-- Opening Marker --
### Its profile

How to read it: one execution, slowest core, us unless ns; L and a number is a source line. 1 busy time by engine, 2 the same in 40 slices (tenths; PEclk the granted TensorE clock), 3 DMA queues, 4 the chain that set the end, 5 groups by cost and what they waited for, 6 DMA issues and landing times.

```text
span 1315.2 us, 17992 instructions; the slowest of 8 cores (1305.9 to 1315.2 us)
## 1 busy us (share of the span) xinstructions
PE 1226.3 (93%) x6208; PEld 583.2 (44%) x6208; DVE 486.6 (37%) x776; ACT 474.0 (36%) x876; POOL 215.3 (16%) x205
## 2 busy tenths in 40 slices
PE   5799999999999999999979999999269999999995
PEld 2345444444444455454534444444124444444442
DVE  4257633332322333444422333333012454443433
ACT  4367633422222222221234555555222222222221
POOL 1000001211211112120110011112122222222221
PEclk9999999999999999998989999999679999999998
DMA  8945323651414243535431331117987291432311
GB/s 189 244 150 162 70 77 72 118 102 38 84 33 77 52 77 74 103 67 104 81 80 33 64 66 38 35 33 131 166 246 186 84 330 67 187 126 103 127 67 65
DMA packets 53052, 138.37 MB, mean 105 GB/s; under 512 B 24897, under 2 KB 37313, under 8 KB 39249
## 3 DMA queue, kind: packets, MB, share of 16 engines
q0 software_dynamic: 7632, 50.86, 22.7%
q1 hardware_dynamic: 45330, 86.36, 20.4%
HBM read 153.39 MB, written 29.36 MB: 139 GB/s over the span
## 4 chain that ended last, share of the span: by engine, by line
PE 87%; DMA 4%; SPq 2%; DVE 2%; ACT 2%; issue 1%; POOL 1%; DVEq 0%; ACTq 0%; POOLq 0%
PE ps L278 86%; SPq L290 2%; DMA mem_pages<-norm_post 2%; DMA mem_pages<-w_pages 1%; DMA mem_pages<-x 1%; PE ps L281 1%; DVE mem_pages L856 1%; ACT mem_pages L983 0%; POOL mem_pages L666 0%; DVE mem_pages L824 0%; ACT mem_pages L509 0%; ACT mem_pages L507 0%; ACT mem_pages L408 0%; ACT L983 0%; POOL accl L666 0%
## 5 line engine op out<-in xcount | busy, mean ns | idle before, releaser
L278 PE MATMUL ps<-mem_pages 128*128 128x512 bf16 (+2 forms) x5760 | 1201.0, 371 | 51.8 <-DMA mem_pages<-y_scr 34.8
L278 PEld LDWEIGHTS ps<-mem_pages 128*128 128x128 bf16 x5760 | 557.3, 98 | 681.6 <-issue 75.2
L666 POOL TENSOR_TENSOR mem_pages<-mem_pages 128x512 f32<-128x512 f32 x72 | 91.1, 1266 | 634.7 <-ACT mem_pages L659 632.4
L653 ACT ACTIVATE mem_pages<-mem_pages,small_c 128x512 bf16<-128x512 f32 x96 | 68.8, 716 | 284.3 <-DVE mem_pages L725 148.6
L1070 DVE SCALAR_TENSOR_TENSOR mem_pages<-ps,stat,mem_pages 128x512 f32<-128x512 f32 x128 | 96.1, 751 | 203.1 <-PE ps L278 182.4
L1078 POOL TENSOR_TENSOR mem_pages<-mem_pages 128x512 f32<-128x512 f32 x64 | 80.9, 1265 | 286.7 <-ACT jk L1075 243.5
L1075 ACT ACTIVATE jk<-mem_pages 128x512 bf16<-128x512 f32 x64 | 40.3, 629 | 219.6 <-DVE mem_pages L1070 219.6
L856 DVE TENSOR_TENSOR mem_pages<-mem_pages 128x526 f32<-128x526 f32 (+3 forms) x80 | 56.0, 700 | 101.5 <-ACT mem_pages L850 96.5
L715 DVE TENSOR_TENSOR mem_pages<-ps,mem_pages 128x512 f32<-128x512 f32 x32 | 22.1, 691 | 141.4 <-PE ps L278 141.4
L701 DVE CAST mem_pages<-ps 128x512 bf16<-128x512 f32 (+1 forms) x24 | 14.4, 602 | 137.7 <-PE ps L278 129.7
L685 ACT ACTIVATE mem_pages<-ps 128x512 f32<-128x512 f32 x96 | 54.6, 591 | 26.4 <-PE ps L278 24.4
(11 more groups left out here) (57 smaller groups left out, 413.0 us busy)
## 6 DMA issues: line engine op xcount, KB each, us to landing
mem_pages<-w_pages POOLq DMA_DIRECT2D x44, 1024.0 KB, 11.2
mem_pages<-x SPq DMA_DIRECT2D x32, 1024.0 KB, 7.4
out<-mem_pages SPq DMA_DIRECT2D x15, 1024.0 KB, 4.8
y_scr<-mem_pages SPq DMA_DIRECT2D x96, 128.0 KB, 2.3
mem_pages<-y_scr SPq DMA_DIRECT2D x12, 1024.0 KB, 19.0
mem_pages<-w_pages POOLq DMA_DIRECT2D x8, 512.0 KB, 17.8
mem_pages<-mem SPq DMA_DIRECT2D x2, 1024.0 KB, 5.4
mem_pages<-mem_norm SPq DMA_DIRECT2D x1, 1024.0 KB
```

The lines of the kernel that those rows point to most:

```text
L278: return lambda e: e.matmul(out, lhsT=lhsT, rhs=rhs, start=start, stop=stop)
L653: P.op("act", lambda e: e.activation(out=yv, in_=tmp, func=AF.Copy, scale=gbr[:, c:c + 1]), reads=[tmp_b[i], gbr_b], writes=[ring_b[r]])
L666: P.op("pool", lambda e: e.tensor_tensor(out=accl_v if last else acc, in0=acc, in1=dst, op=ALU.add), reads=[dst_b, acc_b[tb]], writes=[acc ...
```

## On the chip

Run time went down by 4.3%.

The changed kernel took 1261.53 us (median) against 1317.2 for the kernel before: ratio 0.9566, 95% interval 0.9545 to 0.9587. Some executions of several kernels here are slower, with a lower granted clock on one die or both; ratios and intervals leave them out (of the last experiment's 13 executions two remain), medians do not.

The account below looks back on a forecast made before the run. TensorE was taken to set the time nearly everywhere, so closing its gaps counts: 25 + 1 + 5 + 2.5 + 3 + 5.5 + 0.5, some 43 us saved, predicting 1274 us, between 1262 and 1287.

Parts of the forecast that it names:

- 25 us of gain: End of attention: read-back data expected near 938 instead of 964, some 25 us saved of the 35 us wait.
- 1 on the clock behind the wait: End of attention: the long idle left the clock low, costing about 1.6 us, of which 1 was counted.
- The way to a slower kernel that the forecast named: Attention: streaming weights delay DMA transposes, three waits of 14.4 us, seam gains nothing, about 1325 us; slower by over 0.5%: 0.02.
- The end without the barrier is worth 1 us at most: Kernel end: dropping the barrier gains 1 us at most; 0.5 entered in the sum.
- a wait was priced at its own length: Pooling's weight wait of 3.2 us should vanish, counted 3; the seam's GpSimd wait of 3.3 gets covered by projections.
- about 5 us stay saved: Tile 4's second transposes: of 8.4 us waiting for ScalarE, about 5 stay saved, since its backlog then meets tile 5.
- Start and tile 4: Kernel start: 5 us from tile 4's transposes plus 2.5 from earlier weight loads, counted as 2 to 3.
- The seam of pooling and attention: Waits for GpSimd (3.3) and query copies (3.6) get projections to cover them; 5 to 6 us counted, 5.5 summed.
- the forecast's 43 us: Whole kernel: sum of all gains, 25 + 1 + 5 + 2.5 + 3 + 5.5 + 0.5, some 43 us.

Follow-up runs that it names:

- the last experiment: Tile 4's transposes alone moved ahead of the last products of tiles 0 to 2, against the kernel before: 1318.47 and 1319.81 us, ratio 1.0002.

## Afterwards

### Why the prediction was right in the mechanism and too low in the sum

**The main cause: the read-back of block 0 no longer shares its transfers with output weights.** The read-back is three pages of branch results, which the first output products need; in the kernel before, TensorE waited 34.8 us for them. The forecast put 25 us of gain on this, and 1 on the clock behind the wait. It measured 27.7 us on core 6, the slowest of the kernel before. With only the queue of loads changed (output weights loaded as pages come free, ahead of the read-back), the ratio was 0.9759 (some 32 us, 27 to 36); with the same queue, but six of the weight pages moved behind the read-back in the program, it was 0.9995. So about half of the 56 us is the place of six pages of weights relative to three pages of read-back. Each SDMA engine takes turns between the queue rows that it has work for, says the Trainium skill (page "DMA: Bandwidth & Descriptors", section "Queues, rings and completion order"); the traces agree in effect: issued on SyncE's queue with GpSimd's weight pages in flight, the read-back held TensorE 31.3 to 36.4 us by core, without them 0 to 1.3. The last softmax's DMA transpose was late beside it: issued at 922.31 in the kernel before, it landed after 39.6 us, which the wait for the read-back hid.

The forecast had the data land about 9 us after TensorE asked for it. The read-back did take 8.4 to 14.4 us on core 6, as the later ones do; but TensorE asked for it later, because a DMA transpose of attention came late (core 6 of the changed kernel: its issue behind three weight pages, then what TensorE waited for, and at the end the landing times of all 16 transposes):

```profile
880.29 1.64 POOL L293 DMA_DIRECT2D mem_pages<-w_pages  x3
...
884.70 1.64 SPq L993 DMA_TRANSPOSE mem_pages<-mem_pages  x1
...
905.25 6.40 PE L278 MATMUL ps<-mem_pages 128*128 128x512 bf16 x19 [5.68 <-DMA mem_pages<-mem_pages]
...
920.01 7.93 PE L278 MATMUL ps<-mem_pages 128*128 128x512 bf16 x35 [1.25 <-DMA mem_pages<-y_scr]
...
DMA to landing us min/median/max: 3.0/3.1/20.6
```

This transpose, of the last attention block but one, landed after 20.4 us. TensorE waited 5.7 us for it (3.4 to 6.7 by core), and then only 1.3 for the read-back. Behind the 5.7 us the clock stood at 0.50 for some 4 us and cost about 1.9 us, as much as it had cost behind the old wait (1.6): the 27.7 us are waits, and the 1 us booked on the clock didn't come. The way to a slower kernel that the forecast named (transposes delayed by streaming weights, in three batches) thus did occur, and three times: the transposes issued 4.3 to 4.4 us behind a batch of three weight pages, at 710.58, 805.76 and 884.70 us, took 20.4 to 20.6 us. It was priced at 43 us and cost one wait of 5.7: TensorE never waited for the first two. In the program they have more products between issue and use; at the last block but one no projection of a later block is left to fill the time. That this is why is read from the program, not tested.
-- Closing Marker --
From the records above, reproduce exactly the lines from the one with "- the last experiment: Tile" to the one with "### Why the", both included, and no others.

- the last experiment: Tile 4's transposes alone moved ahead of the last products of tiles 0 to 2, against the kernel before: 1318.47 and 1319.81 us, ratio 1.0002.

## Afterwards

### Why the prediction was right in the mechanism and too low in the sum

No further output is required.